Going down the data below, set down exactly the line with "both ffn layers." and each line after it through the line with "B per partition."; no other lines.

RECORDS FOR THIS EXERCISE →
┄┄┄┄┄┄┄┄┄┄

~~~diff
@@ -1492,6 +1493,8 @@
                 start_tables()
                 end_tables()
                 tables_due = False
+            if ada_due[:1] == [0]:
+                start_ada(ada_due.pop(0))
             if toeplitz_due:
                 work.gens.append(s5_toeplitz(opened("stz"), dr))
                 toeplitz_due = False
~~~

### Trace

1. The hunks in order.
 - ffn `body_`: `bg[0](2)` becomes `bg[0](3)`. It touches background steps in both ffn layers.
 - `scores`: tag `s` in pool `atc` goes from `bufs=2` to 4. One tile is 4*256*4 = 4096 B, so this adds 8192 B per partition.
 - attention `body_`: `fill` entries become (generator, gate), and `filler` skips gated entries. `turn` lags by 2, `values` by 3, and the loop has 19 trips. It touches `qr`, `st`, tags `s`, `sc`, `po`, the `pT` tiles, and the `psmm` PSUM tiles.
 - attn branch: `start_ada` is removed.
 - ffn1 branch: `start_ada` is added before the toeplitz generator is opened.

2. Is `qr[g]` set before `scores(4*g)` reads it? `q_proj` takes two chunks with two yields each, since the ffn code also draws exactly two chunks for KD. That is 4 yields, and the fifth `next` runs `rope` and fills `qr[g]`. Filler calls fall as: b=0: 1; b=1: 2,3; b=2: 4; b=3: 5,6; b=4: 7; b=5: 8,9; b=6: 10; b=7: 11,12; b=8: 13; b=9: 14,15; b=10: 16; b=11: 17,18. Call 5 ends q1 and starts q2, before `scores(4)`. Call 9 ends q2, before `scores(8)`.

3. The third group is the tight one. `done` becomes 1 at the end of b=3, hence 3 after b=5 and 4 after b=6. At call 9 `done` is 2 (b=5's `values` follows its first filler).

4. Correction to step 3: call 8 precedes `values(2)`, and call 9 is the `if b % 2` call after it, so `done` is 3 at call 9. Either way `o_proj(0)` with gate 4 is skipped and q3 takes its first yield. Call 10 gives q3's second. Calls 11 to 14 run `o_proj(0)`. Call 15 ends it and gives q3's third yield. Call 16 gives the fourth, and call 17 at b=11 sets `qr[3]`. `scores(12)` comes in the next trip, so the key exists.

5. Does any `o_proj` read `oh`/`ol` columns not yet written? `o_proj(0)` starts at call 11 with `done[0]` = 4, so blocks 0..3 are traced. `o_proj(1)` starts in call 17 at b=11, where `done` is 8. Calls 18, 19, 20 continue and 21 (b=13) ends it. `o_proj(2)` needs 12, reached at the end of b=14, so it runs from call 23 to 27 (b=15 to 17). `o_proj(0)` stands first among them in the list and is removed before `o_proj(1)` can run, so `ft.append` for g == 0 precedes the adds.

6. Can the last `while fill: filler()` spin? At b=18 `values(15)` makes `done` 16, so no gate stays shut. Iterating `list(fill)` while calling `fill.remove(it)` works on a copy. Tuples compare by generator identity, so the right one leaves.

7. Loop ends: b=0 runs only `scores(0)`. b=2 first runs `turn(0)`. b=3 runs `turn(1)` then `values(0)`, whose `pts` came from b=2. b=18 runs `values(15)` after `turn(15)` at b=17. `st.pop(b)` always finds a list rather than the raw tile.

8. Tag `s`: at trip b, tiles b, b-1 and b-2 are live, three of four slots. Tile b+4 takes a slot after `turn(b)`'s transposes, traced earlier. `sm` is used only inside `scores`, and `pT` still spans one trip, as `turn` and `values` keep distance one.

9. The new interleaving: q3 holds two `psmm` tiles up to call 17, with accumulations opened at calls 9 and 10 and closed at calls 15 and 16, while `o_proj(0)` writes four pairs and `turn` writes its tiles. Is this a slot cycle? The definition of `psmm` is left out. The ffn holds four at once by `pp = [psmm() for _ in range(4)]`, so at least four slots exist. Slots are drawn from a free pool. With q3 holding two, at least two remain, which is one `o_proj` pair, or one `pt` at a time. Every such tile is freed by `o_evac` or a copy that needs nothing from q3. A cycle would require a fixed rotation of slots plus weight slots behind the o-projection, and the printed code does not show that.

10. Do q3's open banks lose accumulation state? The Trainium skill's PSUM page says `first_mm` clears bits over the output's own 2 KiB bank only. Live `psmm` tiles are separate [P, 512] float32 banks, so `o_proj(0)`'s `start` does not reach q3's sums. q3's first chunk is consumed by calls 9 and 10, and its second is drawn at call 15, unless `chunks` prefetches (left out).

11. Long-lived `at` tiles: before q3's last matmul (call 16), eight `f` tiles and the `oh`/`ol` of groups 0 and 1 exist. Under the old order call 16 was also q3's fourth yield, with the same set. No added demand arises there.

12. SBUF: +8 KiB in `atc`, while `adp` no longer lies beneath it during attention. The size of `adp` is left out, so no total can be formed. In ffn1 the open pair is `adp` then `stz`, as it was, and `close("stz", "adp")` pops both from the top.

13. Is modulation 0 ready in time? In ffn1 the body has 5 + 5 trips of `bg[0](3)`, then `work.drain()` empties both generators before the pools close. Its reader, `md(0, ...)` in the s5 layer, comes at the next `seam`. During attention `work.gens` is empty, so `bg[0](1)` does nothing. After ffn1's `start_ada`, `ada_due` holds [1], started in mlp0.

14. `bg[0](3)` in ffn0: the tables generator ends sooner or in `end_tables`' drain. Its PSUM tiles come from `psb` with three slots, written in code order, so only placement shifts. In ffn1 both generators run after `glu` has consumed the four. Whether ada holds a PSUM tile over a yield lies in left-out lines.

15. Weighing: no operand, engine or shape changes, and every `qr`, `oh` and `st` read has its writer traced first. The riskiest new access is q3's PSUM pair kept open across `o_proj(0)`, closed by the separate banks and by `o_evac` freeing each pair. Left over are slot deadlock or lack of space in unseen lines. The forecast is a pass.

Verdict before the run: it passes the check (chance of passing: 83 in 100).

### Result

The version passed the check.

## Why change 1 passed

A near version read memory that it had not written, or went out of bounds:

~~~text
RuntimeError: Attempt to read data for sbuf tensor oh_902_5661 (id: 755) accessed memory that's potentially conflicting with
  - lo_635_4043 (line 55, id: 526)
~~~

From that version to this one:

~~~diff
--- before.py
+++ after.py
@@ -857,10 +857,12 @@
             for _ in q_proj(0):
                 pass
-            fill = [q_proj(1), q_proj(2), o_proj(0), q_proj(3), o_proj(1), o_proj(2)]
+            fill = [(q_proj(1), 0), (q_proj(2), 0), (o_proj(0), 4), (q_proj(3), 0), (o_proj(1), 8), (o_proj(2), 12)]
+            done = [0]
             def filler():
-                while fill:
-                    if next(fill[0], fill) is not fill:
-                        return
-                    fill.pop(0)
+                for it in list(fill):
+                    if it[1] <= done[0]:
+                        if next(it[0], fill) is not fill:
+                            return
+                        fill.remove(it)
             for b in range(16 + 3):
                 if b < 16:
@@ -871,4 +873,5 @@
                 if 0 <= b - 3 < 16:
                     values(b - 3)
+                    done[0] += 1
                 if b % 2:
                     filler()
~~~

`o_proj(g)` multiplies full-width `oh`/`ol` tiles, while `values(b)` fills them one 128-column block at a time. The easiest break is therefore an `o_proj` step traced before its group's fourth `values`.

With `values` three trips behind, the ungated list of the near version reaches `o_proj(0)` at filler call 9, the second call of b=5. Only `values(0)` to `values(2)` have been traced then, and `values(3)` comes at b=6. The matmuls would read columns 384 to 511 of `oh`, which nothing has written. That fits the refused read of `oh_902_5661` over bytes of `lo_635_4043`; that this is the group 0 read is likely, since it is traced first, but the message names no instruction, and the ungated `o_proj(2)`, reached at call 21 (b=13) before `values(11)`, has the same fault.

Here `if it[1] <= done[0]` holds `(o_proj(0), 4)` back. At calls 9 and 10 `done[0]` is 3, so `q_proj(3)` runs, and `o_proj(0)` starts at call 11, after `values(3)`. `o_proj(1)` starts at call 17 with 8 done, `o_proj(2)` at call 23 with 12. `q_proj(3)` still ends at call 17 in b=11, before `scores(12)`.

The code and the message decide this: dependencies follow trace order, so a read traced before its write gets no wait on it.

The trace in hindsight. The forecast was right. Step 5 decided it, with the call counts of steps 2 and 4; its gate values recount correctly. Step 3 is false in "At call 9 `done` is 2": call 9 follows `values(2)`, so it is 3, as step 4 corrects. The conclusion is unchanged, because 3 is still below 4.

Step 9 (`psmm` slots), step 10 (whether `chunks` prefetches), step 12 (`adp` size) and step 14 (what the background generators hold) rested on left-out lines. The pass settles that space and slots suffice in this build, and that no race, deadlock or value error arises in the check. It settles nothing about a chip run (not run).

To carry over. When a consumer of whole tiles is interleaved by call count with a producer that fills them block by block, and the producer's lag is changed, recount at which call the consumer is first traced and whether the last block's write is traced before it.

┄┄┄┄┄┄┄┄┄┄

ANSWER FOR THE TASK →
 - ffn `body_`: `bg[0](2)` becomes `bg[0](3)`. It touches background steps in both ffn layers.
 - `scores`: tag `s` in pool `atc` goes from `bufs=2` to 4. One tile is 4*256*4 = 4096 B, so this adds 8192 B per partition.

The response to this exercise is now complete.